▸ Data for this task:
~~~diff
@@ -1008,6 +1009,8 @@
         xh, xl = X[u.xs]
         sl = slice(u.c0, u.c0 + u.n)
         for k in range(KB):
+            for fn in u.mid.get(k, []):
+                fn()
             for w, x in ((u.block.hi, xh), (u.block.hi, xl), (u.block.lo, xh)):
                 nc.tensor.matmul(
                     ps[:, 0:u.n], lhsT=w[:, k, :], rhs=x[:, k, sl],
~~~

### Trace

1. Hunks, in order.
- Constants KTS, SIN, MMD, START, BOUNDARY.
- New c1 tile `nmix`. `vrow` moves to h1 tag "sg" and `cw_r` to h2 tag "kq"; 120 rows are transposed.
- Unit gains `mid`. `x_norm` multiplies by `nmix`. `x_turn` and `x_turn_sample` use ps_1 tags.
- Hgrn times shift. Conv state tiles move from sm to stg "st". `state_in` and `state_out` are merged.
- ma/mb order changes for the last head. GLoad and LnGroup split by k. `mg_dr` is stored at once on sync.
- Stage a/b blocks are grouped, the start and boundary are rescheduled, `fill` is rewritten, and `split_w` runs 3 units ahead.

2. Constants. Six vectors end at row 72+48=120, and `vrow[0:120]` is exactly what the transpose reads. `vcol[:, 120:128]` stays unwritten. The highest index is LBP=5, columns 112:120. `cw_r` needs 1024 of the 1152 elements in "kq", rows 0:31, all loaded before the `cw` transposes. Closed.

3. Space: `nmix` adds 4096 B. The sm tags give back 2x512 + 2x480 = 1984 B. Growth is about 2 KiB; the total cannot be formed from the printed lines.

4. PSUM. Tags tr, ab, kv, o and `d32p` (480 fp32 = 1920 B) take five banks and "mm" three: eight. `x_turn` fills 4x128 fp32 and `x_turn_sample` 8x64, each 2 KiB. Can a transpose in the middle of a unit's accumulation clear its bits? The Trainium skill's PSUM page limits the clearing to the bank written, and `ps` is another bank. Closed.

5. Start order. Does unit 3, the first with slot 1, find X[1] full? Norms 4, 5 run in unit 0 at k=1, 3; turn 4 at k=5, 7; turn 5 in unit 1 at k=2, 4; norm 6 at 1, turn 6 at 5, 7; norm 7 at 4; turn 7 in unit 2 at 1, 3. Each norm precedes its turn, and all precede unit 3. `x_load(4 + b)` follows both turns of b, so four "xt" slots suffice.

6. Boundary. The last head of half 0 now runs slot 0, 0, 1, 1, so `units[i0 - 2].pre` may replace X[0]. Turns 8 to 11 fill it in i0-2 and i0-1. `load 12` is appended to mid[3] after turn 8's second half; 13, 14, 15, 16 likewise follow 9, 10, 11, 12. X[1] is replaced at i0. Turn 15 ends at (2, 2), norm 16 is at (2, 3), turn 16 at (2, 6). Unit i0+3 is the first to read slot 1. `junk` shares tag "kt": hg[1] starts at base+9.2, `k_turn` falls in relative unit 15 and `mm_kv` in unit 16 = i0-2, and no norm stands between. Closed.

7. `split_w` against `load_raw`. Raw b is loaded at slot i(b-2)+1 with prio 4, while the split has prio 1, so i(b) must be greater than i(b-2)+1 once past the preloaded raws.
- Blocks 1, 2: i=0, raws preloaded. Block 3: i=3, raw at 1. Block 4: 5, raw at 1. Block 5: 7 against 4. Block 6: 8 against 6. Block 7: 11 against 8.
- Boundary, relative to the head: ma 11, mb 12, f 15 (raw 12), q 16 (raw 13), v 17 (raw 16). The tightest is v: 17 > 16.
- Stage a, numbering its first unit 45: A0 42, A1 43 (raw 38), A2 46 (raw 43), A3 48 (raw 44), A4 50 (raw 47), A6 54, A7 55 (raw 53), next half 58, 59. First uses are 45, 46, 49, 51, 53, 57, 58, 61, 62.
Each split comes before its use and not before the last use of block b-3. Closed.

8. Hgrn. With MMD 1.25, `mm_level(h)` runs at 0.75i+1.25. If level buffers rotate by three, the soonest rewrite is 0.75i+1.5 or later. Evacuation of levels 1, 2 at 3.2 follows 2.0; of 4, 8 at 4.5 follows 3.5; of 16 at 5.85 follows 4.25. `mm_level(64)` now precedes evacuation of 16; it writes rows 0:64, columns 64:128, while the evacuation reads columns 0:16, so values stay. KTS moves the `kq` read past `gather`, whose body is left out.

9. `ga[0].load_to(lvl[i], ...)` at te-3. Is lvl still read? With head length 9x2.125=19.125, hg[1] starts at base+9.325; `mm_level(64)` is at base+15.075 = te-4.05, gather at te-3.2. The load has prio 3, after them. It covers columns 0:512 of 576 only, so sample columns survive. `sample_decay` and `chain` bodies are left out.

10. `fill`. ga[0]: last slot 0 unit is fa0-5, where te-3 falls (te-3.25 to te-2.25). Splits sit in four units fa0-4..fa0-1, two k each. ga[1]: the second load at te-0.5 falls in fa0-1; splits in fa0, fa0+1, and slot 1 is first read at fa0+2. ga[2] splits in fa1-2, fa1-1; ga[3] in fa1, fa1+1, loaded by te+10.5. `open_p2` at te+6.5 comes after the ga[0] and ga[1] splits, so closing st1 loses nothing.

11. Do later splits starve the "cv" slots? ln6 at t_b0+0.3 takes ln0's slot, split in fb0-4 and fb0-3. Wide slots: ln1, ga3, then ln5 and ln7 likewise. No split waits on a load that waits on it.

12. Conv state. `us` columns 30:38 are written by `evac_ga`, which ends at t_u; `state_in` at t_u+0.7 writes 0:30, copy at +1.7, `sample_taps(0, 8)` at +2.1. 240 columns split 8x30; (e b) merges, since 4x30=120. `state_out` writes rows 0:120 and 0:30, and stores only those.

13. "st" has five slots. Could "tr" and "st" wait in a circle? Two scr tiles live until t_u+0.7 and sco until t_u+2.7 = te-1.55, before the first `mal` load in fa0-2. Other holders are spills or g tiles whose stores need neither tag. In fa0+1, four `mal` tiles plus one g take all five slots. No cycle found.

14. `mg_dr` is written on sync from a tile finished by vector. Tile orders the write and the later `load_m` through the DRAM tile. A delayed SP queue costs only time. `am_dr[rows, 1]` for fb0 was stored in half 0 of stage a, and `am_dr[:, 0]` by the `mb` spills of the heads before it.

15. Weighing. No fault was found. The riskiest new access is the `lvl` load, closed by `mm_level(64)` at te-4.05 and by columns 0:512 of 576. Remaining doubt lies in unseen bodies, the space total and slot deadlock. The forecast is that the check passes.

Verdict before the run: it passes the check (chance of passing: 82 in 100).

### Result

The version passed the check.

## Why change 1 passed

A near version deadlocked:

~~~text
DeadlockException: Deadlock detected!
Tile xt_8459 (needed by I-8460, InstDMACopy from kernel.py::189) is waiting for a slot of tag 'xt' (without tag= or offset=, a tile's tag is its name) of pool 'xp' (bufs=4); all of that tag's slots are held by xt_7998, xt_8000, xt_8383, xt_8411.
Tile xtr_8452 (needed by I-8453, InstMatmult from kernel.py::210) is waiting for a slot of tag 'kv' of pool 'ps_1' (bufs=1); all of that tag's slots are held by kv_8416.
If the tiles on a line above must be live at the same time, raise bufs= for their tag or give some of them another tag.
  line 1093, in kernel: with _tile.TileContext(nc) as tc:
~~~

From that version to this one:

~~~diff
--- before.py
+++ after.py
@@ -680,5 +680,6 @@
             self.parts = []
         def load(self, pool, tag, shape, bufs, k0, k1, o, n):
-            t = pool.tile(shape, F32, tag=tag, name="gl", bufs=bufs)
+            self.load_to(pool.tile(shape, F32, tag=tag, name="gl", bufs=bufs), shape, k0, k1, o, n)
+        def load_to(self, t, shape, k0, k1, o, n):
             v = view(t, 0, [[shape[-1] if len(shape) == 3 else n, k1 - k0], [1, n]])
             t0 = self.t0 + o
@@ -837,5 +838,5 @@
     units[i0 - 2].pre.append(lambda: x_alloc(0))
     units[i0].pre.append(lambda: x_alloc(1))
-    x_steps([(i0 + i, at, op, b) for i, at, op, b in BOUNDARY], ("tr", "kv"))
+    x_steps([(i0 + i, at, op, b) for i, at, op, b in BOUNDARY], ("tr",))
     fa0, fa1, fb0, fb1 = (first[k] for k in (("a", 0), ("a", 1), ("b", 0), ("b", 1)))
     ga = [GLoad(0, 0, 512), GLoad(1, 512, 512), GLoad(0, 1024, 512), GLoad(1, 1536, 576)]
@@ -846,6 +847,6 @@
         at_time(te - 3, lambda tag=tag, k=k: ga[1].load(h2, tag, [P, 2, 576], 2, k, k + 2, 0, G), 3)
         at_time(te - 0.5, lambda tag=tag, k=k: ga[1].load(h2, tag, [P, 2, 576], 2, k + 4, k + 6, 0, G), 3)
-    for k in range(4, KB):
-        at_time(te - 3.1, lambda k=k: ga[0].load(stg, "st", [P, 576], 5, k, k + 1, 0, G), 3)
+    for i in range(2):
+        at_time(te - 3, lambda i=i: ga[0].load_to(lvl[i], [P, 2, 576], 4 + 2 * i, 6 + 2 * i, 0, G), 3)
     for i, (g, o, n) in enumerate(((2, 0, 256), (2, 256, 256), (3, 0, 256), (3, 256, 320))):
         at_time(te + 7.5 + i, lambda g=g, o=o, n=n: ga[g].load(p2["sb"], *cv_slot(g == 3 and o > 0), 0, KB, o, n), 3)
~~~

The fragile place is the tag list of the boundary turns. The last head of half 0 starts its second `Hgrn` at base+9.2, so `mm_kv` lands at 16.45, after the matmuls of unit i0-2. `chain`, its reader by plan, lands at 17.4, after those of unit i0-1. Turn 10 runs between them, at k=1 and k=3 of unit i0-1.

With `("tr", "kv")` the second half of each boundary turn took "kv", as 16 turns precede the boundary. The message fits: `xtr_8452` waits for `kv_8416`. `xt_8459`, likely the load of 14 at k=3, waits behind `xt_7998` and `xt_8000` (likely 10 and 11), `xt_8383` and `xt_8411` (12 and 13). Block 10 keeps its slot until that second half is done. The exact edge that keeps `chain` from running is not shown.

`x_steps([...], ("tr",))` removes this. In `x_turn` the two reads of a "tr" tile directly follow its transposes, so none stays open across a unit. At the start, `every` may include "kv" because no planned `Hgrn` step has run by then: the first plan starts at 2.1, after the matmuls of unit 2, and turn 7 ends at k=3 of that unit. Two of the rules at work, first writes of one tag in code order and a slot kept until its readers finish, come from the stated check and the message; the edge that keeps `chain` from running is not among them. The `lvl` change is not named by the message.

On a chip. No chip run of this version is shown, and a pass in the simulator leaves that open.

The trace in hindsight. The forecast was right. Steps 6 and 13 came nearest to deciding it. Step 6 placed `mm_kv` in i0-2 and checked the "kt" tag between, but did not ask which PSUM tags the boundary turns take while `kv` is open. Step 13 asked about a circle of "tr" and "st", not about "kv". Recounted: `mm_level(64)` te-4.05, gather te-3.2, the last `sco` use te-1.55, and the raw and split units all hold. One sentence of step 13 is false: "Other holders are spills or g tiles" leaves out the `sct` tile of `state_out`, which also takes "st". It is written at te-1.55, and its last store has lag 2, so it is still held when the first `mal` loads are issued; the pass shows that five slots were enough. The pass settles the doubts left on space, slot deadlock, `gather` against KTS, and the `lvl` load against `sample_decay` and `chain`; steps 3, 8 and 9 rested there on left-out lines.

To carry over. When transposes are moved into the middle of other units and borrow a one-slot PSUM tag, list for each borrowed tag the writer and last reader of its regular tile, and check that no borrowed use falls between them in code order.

▸ Problem details: Return a word-for-word copy of the lines above from the one holding "- New c1 tile" through the one holding "5. Start order.", with both of them included and nothing besides.

▸ Finished exercise:
- New c1 tile `nmix`. `vrow` moves to h1 tag "sg" and `cw_r` to h2 tag "kq"; 120 rows are transposed.
- Unit gains `mid`. `x_norm` multiplies by `nmix`. `x_turn` and `x_turn_sample` use ps_1 tags.
- Hgrn times shift. Conv state tiles move from sm to stg "st". `state_in` and `state_out` are merged.
- ma/mb order changes for the last head. GLoad and LnGroup split by k. `mg_dr` is stored at once on sync.
- Stage a/b blocks are grouped, the start and boundary are rescheduled, `fill` is rewritten, and `split_w` runs 3 units ahead.

2. Constants. Six vectors end at row 72+48=120, and `vrow[0:120]` is exactly what the transpose reads. `vcol[:, 120:128]` stays unwritten. The highest index is LBP=5, columns 112:120. `cw_r` needs 1024 of the 1152 elements in "kq", rows 0:31, all loaded before the `cw` transposes. Closed.

3. Space: `nmix` adds 4096 B. The sm tags give back 2x512 + 2x480 = 1984 B. Growth is about 2 KiB; the total cannot be formed from the printed lines.

4. PSUM. Tags tr, ab, kv, o and `d32p` (480 fp32 = 1920 B) take five banks and "mm" three: eight. `x_turn` fills 4x128 fp32 and `x_turn_sample` 8x64, each 2 KiB. Can a transpose in the middle of a unit's accumulation clear its bits? The Trainium skill's PSUM page limits the clearing to the bank written, and `ps` is another bank. Closed.

5. Start order. Does unit 3, the first with slot 1, find X[1] full? Norms 4, 5 run in unit 0 at k=1, 3; turn 4 at k=5, 7; turn 5 in unit 1 at k=2, 4; norm 6 at 1, turn 6 at 5, 7; norm 7 at 4; turn 7 in unit 2 at 1, 3. Each norm precedes its turn, and all precede unit 3. `x_load(4 + b)` follows both turns of b, so four "xt" slots suffice.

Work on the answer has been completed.